=== Exercise requirements ===
Write out the records that follow with every word intact.

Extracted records
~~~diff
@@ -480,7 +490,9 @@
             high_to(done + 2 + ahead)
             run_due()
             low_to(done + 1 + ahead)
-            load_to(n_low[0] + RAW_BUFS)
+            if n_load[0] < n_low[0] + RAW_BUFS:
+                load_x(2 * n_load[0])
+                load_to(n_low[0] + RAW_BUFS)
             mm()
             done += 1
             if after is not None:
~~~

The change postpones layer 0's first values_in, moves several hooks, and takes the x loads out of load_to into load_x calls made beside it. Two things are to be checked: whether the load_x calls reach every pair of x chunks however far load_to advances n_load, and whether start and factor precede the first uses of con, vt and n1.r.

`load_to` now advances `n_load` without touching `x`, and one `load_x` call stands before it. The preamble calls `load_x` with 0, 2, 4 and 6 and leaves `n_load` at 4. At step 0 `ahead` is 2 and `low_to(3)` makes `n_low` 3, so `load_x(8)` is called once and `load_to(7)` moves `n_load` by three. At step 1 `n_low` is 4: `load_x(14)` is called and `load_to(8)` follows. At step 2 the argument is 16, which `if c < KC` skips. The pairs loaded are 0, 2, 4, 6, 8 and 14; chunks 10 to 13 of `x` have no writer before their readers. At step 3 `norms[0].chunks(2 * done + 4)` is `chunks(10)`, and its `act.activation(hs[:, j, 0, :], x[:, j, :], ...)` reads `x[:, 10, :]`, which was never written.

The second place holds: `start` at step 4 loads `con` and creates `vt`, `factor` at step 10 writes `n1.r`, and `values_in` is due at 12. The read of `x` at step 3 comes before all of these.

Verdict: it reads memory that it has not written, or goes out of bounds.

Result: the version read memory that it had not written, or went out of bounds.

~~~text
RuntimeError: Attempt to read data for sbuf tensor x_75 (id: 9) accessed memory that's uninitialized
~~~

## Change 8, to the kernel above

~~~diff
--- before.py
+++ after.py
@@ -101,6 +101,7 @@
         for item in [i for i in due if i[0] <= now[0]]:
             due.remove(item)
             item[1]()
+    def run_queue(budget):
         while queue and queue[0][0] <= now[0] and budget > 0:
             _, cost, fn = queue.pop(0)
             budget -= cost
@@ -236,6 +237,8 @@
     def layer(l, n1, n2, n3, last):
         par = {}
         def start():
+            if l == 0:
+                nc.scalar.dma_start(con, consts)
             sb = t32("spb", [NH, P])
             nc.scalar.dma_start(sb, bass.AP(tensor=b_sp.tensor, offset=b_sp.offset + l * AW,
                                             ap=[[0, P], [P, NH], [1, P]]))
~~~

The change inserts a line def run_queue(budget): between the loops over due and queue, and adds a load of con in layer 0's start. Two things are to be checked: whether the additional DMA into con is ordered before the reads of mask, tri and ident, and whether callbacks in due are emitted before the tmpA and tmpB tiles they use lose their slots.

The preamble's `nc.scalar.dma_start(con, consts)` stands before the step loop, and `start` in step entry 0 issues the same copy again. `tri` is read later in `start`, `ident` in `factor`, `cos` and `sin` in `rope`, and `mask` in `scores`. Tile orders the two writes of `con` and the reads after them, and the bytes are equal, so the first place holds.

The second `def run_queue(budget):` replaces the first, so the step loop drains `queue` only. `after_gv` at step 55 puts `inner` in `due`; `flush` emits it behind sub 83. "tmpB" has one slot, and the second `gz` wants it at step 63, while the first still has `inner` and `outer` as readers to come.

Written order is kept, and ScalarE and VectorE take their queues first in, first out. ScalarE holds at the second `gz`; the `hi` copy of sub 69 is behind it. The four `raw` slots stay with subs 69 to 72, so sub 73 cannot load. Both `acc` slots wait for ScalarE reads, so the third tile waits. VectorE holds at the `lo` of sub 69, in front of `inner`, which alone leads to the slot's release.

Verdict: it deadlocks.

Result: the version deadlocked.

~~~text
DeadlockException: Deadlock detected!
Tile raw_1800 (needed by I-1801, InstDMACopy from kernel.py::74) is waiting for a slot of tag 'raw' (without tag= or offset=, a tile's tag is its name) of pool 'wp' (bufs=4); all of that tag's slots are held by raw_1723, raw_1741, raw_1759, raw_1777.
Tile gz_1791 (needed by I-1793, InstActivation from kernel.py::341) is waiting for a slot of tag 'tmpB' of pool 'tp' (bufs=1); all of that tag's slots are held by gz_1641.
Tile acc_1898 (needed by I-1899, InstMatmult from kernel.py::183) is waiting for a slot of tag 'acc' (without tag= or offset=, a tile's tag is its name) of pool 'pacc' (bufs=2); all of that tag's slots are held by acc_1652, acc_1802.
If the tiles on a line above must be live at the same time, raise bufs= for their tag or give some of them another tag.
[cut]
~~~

=== The answer ===
~~~diff
@@ -480,7 +490,9 @@
             high_to(done + 2 + ahead)
             run_due()
             low_to(done + 1 + ahead)
-            load_to(n_low[0] + RAW_BUFS)
+            if n_load[0] < n_low[0] + RAW_BUFS:
+                load_x(2 * n_load[0])
+                load_to(n_low[0] + RAW_BUFS)
             mm()
             done += 1
             if after is not None:
~~~

The change postpones layer 0's first values_in, moves several hooks, and takes the x loads out of load_to into load_x calls made beside it. Two things are to be checked: whether the load_x calls reach every pair of x chunks however far load_to advances n_load, and whether start and factor precede the first uses of con, vt and n1.r.

`load_to` now advances `n_load` without touching `x`, and one `load_x` call stands before it. The preamble calls `load_x` with 0, 2, 4 and 6 and leaves `n_load` at 4. At step 0 `ahead` is 2 and `low_to(3)` makes `n_low` 3, so `load_x(8)` is called once and `load_to(7)` moves `n_load` by three. At step 1 `n_low` is 4: `load_x(14)` is called and `load_to(8)` follows. At step 2 the argument is 16, which `if c < KC` skips. The pairs loaded are 0, 2, 4, 6, 8 and 14; chunks 10 to 13 of `x` have no writer before their readers. At step 3 `norms[0].chunks(2 * done + 4)` is `chunks(10)`, and its `act.activation(hs[:, j, 0, :], x[:, j, :], ...)` reads `x[:, 10, :]`, which was never written.

The second place holds: `start` at step 4 loads `con` and creates `vt`, `factor` at step 10 writes `n1.r`, and `values_in` is due at 12. The read of `x` at step 3 comes before all of these.

Verdict: it reads memory that it has not written, or goes out of bounds.

Result: the version read memory that it had not written, or went out of bounds.

~~~text
RuntimeError: Attempt to read data for sbuf tensor x_75 (id: 9) accessed memory that's uninitialized
~~~

## Change 8, to the kernel above

~~~diff
--- before.py
+++ after.py
@@ -101,6 +101,7 @@
         for item in [i for i in due if i[0] <= now[0]]:
             due.remove(item)
             item[1]()
+    def run_queue(budget):
         while queue and queue[0][0] <= now[0] and budget > 0:
             _, cost, fn = queue.pop(0)
             budget -= cost
@@ -236,6 +237,8 @@
     def layer(l, n1, n2, n3, last):
         par = {}
         def start():
+            if l == 0:
+                nc.scalar.dma_start(con, consts)
             sb = t32("spb", [NH, P])
             nc.scalar.dma_start(sb, bass.AP(tensor=b_sp.tensor, offset=b_sp.offset + l * AW,
                                             ap=[[0, P], [P, NH], [1, P]]))
~~~

The change inserts a line def run_queue(budget): between the loops over due and queue, and adds a load of con in layer 0's start. Two things are to be checked: whether the additional DMA into con is ordered before the reads of mask, tri and ident, and whether callbacks in due are emitted before the tmpA and tmpB tiles they use lose their slots.

The preamble's `nc.scalar.dma_start(con, consts)` stands before the step loop, and `start` in step entry 0 issues the same copy again. `tri` is read later in `start`, `ident` in `factor`, `cos` and `sin` in `rope`, and `mask` in `scores`. Tile orders the two writes of `con` and the reads after them, and the bytes are equal, so the first place holds.

The second `def run_queue(budget):` replaces the first, so the step loop drains `queue` only. `after_gv` at step 55 puts `inner` in `due`; `flush` emits it behind sub 83. "tmpB" has one slot, and the second `gz` wants it at step 63, while the first still has `inner` and `outer` as readers to come.

Written order is kept, and ScalarE and VectorE take their queues first in, first out. ScalarE holds at the second `gz`; the `hi` copy of sub 69 is behind it. The four `raw` slots stay with subs 69 to 72, so sub 73 cannot load. Both `acc` slots wait for ScalarE reads, so the third tile waits. VectorE holds at the `lo` of sub 69, in front of `inner`, which alone leads to the slot's release.

Verdict: it deadlocks.

Result: the version deadlocked.

~~~text
DeadlockException: Deadlock detected!
Tile raw_1800 (needed by I-1801, InstDMACopy from kernel.py::74) is waiting for a slot of tag 'raw' (without tag= or offset=, a tile's tag is its name) of pool 'wp' (bufs=4); all of that tag's slots are held by raw_1723, raw_1741, raw_1759, raw_1777.
Tile gz_1791 (needed by I-1793, InstActivation from kernel.py::341) is waiting for a slot of tag 'tmpB' of pool 'tp' (bufs=1); all of that tag's slots are held by gz_1641.
Tile acc_1898 (needed by I-1899, InstMatmult from kernel.py::183) is waiting for a slot of tag 'acc' (without tag= or offset=, a tile's tag is its name) of pool 'pacc' (bufs=2); all of that tag's slots are held by acc_1652, acc_1802.
If the tiles on a line above must be live at the same time, raise bufs= for their tag or give some of them another tag.
[cut]
~~~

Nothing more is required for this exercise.